Task statement: Return the following from the records below: each line, word for word, starting with the line that contains "-1805,34 +1807,45 @@" and going on through the line that contains "ada_next(1, 4, KD)", with nothing outside that range.
===== Supplied material
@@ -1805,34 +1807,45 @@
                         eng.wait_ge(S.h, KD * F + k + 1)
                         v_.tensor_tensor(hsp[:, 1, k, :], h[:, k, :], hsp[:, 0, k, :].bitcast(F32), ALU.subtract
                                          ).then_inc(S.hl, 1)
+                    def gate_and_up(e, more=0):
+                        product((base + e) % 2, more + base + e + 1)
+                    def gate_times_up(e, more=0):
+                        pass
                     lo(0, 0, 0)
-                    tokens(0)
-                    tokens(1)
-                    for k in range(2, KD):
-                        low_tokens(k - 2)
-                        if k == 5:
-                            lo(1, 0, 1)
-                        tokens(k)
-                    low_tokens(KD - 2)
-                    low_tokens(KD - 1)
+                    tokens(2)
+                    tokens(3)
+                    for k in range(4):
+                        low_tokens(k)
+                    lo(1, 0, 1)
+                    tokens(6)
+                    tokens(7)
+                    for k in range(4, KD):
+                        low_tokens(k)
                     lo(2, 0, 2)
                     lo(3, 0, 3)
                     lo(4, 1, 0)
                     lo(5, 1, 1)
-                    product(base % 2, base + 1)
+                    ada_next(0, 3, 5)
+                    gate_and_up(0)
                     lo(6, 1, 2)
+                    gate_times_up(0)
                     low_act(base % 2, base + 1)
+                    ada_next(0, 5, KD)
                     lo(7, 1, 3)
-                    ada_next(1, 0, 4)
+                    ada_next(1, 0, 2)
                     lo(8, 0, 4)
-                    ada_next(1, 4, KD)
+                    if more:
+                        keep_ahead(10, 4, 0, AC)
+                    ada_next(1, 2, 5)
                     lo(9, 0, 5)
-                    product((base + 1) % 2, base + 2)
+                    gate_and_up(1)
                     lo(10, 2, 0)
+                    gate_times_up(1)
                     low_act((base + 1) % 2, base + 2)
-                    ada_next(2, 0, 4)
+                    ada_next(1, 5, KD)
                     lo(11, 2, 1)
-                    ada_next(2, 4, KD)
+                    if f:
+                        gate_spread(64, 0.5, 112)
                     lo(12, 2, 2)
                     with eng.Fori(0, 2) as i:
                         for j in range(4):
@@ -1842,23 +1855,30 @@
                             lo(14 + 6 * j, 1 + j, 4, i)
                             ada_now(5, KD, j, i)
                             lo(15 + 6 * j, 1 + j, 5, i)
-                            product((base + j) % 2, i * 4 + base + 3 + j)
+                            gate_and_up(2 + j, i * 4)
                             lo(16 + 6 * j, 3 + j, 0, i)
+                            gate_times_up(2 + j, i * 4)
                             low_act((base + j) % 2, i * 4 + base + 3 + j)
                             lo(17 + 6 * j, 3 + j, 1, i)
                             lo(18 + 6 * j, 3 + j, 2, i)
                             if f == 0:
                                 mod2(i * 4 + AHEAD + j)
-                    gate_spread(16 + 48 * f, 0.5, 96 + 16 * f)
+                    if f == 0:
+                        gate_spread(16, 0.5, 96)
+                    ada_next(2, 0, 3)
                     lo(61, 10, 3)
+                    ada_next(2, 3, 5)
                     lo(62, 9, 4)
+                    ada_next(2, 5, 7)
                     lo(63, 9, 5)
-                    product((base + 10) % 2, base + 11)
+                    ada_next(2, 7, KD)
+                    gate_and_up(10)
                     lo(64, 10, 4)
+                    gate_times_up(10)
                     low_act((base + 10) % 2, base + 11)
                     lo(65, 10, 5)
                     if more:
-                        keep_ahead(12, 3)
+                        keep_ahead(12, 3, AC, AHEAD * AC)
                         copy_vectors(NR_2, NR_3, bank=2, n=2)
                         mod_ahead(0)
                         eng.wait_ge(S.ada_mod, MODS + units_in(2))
==========
===== Supplied material
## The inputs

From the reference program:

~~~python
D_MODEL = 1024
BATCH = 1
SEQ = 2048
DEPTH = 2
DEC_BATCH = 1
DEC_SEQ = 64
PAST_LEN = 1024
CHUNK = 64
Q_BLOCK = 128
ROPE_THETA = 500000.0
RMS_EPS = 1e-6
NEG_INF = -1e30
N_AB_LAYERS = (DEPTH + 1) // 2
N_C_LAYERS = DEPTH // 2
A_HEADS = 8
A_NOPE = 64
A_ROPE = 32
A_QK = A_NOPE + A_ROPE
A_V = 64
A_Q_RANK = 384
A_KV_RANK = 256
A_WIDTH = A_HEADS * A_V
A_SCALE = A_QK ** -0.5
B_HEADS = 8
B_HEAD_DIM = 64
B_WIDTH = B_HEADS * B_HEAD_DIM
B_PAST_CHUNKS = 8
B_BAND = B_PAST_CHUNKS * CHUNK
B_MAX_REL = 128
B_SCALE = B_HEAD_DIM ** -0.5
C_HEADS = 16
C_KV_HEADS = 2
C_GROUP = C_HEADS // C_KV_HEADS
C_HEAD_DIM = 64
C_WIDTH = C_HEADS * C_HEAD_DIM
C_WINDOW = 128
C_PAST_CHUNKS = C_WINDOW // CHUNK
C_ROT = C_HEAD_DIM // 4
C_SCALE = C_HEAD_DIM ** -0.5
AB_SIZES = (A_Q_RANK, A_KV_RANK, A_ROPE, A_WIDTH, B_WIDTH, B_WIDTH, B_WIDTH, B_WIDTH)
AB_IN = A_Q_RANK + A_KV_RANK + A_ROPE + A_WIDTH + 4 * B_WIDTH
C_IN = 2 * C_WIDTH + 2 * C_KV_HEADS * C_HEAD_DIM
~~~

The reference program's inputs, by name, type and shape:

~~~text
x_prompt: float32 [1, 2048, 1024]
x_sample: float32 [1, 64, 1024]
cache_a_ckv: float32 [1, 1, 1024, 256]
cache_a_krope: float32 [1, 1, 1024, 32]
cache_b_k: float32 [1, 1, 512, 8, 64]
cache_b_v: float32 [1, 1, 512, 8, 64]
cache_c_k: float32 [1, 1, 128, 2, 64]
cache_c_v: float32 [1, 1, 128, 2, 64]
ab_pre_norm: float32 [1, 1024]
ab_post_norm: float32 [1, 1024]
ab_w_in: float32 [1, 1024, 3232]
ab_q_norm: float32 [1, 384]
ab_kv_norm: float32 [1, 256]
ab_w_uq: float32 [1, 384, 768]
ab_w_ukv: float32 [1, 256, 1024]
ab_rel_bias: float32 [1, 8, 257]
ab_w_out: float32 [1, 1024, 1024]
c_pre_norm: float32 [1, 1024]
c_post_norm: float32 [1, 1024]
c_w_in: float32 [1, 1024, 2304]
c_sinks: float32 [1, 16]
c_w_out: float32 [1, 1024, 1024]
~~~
==========
Answer box:
@@ -1805,34 +1807,45 @@
                         eng.wait_ge(S.h, KD * F + k + 1)
                         v_.tensor_tensor(hsp[:, 1, k, :], h[:, k, :], hsp[:, 0, k, :].bitcast(F32), ALU.subtract
                                          ).then_inc(S.hl, 1)
+                    def gate_and_up(e, more=0):
+                        product((base + e) % 2, more + base + e + 1)
+                    def gate_times_up(e, more=0):
+                        pass
                     lo(0, 0, 0)
-                    tokens(0)
-                    tokens(1)
-                    for k in range(2, KD):
-                        low_tokens(k - 2)
-                        if k == 5:
-                            lo(1, 0, 1)
-                        tokens(k)
-                    low_tokens(KD - 2)
-                    low_tokens(KD - 1)
+                    tokens(2)
+                    tokens(3)
+                    for k in range(4):
+                        low_tokens(k)
+                    lo(1, 0, 1)
+                    tokens(6)
+                    tokens(7)
+                    for k in range(4, KD):
+                        low_tokens(k)
                     lo(2, 0, 2)
                     lo(3, 0, 3)
                     lo(4, 1, 0)
                     lo(5, 1, 1)
-                    product(base % 2, base + 1)
+                    ada_next(0, 3, 5)
+                    gate_and_up(0)
                     lo(6, 1, 2)
+                    gate_times_up(0)
                     low_act(base % 2, base + 1)
+                    ada_next(0, 5, KD)
                     lo(7, 1, 3)
-                    ada_next(1, 0, 4)
+                    ada_next(1, 0, 2)
                     lo(8, 0, 4)
-                    ada_next(1, 4, KD)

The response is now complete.